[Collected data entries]
_ _ _
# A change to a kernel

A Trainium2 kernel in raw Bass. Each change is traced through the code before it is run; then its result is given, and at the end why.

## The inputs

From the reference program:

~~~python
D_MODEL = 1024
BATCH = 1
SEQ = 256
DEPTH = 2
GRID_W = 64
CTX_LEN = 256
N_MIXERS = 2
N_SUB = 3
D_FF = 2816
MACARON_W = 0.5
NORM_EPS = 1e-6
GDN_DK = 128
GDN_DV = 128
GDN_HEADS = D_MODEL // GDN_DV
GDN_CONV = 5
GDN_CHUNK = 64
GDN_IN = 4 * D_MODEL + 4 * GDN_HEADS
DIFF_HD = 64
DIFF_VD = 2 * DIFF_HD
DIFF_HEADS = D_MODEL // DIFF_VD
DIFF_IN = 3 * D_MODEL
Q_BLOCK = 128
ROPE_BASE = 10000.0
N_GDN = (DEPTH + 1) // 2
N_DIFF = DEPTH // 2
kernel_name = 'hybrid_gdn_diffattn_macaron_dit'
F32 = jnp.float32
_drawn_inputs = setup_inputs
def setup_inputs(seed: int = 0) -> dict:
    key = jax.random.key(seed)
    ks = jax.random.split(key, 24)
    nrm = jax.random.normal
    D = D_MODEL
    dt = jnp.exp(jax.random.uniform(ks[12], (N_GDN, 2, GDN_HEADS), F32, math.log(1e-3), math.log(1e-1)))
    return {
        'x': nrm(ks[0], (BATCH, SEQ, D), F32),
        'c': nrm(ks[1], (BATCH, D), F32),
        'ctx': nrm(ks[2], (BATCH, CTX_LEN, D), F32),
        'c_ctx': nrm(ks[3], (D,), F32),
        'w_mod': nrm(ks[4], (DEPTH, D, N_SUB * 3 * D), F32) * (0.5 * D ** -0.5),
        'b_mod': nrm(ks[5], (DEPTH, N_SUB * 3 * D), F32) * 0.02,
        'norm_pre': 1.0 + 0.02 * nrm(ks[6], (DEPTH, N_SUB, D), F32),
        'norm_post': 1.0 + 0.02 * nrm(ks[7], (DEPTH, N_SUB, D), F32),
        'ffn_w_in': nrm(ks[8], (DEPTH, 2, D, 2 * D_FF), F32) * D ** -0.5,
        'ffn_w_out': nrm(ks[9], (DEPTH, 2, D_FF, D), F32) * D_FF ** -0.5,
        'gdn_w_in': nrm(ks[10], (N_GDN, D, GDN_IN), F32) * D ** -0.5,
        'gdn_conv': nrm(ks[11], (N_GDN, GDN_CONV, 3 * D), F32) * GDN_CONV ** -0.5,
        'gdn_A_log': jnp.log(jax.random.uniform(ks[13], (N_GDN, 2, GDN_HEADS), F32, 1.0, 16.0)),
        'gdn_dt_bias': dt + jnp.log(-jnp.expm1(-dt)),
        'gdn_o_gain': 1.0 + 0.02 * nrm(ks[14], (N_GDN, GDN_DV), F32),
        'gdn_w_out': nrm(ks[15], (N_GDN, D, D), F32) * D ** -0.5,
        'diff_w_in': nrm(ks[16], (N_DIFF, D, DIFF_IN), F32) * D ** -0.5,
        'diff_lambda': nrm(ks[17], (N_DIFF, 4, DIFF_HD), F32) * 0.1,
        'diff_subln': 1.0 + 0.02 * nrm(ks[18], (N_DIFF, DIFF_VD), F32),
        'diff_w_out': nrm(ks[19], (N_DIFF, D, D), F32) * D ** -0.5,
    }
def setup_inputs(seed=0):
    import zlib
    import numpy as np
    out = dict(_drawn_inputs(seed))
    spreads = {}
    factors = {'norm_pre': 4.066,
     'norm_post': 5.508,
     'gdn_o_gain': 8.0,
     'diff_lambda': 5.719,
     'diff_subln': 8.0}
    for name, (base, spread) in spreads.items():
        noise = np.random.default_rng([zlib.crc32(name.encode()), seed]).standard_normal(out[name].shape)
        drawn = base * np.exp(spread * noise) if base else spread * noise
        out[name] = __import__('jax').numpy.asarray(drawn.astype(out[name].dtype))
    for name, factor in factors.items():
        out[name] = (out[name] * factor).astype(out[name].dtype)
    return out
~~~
_ _ _
WHAT THE EXERCISE ASKS: Check every line of the records, and copy the ones that hold the word "spreads".

RESULT OF THIS EXERCISE:
    spreads = {}
    for name, (base, spread) in spreads.items():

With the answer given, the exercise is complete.